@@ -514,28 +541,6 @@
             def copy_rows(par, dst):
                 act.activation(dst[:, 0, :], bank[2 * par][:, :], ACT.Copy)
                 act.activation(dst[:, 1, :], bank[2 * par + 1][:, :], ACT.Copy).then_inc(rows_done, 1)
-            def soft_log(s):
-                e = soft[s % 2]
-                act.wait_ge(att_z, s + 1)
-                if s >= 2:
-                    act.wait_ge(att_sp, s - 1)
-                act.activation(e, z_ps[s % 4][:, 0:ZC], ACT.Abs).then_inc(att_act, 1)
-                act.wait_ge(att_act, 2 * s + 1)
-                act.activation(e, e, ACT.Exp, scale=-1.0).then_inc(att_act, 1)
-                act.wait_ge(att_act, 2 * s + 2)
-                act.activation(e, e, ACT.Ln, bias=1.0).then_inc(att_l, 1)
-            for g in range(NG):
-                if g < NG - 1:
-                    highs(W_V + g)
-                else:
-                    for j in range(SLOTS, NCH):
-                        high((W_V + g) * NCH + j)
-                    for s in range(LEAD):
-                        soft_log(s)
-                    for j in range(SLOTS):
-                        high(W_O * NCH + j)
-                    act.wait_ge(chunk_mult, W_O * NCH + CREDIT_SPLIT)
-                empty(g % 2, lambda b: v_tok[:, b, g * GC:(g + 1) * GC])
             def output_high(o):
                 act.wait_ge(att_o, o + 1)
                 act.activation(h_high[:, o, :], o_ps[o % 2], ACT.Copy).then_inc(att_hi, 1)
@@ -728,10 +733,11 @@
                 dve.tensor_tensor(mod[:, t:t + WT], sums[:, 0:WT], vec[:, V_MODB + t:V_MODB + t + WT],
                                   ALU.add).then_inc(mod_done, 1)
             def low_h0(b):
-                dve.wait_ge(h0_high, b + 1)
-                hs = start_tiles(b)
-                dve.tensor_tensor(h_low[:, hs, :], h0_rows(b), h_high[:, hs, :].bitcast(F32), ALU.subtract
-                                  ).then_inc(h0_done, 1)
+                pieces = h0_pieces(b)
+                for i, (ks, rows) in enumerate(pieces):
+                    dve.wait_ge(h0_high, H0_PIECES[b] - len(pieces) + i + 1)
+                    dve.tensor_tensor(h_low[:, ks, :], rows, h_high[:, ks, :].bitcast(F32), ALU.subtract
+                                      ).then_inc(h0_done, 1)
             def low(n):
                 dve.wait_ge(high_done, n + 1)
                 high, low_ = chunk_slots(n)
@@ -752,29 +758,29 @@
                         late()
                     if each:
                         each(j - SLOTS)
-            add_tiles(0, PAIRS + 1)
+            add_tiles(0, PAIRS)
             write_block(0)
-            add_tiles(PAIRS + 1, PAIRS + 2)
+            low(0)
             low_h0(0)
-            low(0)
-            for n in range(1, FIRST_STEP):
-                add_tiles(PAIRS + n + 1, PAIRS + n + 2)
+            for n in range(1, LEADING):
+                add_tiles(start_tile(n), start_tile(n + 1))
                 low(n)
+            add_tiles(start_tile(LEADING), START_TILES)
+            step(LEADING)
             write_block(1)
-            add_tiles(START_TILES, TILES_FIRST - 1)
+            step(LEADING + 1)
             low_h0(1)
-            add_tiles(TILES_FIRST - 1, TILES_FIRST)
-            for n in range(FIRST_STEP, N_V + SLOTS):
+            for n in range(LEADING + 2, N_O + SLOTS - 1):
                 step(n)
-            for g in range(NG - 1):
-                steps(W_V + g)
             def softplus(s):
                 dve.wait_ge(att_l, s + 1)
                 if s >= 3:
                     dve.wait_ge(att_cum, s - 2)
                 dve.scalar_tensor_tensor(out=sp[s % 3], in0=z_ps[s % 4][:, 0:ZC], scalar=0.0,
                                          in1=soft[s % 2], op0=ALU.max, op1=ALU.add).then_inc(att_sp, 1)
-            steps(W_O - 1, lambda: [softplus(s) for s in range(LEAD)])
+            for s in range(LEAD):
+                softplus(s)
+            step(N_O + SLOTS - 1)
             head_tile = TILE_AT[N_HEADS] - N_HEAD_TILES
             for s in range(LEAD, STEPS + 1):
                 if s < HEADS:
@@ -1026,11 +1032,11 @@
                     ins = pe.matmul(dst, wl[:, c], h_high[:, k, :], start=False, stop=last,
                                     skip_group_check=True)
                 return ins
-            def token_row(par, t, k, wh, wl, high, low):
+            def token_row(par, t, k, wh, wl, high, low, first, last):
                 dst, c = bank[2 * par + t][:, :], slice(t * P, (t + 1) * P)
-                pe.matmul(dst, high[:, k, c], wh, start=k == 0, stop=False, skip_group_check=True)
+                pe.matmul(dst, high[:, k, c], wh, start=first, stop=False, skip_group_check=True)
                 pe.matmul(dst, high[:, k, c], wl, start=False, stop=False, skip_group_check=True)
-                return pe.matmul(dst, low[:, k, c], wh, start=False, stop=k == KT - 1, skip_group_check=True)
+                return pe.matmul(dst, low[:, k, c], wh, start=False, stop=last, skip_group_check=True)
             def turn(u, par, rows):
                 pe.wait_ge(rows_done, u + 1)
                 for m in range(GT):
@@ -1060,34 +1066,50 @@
--------------------------------------------------
● Problem: Find the word "softplus" in the listing above. Copy each line where it appears.

● Written answer:
             def softplus(s):
-            steps(W_O - 1, lambda: [softplus(s) for s in range(LEAD)])
+                softplus(s)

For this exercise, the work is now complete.